WHAT IS NEEDED
Count the lines of data below that include "sides". Provide only the number.
EXTRACTED RECORDS Block Start
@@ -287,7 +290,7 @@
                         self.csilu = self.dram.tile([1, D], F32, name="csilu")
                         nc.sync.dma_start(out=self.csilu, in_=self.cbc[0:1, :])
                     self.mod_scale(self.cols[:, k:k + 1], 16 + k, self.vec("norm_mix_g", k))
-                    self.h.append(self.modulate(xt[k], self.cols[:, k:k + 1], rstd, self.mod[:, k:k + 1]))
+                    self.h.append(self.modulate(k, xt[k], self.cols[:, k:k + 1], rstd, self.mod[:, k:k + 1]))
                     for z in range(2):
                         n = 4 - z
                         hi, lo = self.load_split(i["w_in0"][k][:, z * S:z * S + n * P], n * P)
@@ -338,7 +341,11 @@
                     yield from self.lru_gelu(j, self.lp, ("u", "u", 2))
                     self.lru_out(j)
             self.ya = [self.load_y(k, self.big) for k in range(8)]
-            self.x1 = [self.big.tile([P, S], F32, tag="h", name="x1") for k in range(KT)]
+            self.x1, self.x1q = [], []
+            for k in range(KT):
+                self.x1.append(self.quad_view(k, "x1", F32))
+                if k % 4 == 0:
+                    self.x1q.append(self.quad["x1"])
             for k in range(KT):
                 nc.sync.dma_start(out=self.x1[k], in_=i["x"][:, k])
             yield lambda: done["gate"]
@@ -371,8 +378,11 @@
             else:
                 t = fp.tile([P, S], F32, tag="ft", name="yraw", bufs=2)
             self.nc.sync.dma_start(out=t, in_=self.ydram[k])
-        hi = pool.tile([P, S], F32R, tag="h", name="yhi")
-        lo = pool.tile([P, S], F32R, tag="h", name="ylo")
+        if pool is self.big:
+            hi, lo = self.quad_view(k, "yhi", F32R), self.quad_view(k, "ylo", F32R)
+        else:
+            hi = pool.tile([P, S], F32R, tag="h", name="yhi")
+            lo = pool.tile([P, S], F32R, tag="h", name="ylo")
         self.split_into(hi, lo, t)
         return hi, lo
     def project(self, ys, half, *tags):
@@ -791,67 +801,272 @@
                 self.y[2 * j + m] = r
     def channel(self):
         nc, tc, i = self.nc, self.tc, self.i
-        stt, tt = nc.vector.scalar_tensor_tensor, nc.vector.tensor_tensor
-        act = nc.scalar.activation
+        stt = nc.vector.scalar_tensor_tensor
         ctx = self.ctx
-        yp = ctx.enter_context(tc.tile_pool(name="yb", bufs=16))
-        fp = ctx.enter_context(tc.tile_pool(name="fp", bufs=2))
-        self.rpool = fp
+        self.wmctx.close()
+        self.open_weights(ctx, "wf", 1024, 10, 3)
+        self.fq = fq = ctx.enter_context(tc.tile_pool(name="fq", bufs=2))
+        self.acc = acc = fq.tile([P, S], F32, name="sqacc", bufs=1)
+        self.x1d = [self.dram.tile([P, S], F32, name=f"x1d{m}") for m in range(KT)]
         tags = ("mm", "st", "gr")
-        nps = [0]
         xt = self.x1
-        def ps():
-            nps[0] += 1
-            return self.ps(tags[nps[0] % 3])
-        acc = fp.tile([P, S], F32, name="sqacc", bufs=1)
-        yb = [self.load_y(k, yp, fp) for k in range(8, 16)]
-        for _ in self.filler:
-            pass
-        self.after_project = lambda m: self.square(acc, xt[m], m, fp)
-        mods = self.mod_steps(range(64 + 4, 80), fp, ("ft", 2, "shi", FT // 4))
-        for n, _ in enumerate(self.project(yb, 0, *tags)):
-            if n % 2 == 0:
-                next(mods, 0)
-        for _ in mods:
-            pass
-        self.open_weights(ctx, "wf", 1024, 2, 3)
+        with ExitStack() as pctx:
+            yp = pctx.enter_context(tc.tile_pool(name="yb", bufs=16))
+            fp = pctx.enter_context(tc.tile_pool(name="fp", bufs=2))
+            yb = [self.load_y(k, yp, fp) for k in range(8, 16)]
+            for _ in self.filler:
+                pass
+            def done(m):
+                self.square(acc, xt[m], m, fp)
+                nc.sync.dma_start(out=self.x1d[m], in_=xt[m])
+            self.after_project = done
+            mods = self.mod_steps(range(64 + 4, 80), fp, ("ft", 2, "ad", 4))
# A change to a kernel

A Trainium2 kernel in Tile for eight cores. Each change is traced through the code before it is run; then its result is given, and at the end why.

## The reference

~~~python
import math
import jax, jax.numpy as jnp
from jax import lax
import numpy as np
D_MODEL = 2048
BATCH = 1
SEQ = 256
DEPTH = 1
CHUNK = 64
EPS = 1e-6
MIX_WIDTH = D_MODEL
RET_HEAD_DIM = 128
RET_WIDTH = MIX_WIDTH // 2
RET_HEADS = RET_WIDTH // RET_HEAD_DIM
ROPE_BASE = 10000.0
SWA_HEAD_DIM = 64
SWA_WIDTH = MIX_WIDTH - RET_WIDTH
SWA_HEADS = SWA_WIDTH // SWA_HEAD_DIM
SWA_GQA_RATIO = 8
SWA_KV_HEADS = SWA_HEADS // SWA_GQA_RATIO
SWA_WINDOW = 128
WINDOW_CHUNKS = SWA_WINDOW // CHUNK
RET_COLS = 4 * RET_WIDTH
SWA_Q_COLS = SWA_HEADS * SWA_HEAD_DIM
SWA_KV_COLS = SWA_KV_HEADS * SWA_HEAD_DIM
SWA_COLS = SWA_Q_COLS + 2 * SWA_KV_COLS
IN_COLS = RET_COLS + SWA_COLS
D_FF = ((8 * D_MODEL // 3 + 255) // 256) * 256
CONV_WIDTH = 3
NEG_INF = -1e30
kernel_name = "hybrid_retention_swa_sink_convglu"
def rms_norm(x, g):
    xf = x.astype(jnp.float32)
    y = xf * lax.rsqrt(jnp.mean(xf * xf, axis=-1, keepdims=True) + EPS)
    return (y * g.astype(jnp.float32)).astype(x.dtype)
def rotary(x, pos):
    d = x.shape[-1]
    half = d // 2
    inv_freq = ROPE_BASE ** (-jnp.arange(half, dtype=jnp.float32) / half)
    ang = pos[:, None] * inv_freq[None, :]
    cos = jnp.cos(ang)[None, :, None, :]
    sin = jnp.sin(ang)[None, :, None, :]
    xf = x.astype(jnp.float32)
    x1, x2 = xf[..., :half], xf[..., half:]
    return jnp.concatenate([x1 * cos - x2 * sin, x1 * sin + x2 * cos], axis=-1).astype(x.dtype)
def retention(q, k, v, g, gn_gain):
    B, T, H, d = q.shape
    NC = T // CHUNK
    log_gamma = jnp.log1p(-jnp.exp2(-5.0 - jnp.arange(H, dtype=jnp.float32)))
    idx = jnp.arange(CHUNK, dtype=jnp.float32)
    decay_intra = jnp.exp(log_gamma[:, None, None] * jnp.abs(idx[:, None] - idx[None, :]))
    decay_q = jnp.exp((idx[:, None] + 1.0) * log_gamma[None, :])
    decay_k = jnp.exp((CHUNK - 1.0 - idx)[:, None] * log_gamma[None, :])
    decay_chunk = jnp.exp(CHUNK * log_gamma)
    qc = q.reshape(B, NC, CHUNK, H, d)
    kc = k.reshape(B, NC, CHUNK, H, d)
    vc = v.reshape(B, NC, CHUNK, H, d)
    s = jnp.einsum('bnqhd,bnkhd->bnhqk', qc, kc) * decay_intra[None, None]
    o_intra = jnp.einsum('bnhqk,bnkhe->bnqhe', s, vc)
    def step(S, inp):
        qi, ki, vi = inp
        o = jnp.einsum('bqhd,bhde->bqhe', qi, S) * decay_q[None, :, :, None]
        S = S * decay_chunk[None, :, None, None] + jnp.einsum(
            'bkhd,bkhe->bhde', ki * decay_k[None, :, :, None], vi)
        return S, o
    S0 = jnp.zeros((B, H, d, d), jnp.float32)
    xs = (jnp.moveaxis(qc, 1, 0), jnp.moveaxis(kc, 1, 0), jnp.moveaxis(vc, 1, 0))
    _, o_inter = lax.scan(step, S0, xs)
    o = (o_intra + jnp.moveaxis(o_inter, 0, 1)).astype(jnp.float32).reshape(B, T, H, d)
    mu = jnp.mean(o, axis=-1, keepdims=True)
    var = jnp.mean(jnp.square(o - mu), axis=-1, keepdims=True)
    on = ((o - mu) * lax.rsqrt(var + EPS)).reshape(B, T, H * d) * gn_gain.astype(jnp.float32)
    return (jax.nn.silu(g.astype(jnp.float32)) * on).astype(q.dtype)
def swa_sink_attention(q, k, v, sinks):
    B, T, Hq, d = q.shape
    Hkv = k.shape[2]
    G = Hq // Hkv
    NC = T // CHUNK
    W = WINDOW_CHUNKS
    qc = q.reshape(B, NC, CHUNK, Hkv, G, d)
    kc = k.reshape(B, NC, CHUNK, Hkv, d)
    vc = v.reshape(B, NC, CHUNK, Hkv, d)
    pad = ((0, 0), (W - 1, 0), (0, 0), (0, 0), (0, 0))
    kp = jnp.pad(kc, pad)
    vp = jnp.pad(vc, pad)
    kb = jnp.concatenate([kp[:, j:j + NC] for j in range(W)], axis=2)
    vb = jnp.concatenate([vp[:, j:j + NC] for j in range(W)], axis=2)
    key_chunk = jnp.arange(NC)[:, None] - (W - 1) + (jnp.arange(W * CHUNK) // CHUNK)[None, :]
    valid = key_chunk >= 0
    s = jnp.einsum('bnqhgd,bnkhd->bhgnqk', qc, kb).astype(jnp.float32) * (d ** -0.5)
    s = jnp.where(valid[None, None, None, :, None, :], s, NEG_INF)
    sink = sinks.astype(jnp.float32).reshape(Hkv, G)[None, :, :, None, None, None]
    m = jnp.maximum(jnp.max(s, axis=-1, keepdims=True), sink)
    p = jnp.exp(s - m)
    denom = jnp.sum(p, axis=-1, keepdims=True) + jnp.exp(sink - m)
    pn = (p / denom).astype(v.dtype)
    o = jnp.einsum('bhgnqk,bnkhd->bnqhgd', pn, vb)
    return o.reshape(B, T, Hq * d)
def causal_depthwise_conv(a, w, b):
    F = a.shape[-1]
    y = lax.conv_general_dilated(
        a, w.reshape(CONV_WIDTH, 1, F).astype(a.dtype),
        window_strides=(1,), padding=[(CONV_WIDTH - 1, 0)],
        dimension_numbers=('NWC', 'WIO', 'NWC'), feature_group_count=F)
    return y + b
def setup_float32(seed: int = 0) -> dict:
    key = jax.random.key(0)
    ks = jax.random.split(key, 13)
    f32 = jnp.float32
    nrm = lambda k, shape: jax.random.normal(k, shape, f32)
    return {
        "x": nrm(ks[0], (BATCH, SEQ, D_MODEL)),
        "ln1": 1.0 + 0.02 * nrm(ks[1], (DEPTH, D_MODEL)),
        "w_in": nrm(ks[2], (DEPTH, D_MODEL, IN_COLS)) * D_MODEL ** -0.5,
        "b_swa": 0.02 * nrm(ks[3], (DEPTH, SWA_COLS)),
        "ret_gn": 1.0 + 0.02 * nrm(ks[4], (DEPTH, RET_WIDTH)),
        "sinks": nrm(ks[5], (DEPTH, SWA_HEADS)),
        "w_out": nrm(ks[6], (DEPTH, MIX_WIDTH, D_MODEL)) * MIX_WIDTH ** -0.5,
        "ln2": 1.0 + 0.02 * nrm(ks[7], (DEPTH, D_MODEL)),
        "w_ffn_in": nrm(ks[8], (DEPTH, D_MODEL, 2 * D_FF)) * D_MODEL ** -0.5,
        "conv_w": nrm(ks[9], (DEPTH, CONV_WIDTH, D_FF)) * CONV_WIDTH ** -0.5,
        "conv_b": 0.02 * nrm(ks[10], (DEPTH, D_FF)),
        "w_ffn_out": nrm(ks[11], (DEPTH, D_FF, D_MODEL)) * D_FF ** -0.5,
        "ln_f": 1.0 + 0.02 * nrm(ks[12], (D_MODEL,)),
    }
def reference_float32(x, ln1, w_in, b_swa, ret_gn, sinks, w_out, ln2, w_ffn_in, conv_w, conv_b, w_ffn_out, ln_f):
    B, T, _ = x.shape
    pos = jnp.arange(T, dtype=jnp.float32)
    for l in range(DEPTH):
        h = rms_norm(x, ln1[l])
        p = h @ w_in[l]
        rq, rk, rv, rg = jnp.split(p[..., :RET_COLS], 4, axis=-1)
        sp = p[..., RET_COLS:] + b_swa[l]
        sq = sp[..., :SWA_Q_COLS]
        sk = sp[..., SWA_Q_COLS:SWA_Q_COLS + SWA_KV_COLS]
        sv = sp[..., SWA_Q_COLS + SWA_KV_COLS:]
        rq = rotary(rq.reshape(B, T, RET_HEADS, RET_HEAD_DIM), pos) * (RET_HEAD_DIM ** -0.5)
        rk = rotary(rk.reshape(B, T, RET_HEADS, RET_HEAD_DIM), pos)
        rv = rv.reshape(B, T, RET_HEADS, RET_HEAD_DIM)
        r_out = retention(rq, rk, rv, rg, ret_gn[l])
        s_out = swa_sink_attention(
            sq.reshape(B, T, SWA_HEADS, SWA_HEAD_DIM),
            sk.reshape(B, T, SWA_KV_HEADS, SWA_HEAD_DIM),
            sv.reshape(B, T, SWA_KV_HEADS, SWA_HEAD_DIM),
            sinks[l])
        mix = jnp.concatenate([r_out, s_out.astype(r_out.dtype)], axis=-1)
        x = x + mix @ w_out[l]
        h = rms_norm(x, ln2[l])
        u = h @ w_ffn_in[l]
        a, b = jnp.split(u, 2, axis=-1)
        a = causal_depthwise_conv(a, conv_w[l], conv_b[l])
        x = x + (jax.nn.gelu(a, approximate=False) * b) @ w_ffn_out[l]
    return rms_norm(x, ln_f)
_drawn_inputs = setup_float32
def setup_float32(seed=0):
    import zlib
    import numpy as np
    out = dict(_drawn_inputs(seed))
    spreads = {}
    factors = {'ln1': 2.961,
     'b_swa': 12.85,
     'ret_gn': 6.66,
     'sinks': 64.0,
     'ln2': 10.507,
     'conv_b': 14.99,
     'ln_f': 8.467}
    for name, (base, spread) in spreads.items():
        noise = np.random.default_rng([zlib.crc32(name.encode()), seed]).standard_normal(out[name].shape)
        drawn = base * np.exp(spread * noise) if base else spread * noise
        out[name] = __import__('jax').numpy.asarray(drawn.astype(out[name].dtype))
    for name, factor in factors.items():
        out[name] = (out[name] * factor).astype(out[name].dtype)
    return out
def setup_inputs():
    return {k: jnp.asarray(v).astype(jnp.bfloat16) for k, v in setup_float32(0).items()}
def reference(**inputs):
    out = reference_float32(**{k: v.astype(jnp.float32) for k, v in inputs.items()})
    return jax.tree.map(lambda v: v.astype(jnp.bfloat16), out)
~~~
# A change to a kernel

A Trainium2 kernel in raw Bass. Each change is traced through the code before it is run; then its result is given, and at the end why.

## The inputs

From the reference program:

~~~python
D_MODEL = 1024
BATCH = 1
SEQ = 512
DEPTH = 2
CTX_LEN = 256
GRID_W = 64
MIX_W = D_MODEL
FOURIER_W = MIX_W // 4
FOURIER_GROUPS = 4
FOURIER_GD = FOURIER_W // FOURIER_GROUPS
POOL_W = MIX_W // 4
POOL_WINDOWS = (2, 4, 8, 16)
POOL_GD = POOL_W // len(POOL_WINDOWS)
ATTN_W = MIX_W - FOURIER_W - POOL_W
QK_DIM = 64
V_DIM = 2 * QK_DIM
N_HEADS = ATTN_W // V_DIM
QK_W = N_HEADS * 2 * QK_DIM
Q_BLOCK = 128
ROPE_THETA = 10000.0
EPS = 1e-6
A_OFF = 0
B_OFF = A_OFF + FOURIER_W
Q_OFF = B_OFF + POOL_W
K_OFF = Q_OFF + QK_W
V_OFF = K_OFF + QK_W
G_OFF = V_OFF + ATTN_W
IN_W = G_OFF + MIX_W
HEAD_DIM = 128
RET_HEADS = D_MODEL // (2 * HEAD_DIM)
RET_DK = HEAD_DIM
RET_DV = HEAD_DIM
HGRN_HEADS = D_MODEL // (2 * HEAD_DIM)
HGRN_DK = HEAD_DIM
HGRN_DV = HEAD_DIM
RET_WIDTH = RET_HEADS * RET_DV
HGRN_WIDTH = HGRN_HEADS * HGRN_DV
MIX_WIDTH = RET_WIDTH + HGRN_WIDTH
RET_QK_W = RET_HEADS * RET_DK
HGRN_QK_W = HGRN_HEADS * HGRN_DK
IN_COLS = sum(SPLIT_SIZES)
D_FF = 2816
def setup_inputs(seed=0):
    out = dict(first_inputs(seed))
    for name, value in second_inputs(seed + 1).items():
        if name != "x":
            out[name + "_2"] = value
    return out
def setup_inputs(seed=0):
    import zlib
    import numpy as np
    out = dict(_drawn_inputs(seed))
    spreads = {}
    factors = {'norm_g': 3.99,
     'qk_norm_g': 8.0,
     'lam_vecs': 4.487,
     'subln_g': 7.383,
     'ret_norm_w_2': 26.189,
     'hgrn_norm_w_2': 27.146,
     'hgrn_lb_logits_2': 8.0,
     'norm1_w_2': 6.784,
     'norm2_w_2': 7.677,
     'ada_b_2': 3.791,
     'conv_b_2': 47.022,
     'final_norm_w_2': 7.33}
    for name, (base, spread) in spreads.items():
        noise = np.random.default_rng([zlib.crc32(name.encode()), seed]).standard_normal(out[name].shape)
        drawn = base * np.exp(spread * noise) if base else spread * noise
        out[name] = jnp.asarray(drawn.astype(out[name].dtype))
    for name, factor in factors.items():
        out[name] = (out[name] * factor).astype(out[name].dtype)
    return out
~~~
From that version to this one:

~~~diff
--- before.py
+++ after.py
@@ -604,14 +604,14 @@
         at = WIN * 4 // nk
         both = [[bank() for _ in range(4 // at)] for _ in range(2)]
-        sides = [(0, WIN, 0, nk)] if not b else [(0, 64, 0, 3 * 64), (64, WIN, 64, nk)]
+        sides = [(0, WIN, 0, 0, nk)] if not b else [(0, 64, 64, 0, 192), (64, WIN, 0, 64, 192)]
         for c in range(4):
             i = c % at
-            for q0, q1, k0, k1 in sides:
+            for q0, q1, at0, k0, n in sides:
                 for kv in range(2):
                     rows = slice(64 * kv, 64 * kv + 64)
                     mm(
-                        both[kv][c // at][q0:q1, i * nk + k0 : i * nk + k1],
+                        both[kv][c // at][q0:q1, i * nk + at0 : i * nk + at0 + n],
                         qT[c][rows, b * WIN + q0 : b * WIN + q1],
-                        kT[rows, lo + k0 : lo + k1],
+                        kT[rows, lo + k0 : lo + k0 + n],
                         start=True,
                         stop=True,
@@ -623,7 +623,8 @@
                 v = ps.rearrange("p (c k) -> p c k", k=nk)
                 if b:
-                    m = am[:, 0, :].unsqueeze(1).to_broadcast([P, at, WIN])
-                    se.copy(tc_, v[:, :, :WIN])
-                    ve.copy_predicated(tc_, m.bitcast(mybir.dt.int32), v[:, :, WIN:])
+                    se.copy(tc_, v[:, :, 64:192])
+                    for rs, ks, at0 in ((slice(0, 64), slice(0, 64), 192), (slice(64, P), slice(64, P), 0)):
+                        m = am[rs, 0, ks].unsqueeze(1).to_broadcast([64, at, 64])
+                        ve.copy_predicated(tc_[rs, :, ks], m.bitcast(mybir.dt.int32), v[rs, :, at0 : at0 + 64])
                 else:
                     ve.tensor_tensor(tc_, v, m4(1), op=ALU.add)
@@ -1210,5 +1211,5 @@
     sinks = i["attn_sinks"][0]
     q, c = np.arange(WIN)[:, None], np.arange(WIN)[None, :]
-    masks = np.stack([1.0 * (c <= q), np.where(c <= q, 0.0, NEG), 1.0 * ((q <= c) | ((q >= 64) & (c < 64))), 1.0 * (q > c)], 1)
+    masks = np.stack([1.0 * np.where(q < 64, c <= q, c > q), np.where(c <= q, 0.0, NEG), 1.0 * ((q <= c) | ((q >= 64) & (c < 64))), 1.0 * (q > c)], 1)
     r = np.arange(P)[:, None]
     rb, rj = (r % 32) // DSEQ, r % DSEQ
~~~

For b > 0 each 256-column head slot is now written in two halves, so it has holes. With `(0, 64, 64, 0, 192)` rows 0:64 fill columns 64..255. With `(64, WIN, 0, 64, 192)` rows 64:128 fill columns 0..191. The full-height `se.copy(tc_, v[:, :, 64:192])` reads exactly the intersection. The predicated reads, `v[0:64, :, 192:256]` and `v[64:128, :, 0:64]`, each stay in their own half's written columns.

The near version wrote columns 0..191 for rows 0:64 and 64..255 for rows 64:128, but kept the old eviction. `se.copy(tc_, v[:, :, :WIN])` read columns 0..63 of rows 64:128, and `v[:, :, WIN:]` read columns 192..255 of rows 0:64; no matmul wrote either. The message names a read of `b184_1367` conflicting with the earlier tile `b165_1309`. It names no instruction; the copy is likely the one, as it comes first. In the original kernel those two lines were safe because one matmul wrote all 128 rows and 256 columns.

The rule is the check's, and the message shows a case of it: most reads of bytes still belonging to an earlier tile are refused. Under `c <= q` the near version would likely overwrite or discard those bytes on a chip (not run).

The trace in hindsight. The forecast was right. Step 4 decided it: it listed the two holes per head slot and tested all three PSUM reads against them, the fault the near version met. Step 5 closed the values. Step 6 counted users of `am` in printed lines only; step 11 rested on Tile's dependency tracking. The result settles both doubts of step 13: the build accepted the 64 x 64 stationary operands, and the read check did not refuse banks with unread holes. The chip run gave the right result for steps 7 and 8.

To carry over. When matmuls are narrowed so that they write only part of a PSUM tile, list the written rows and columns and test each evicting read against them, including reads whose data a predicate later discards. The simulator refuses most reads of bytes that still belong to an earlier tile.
EXTRACTED RECORDS Block End
SOLUTION FOR THIS TASK
4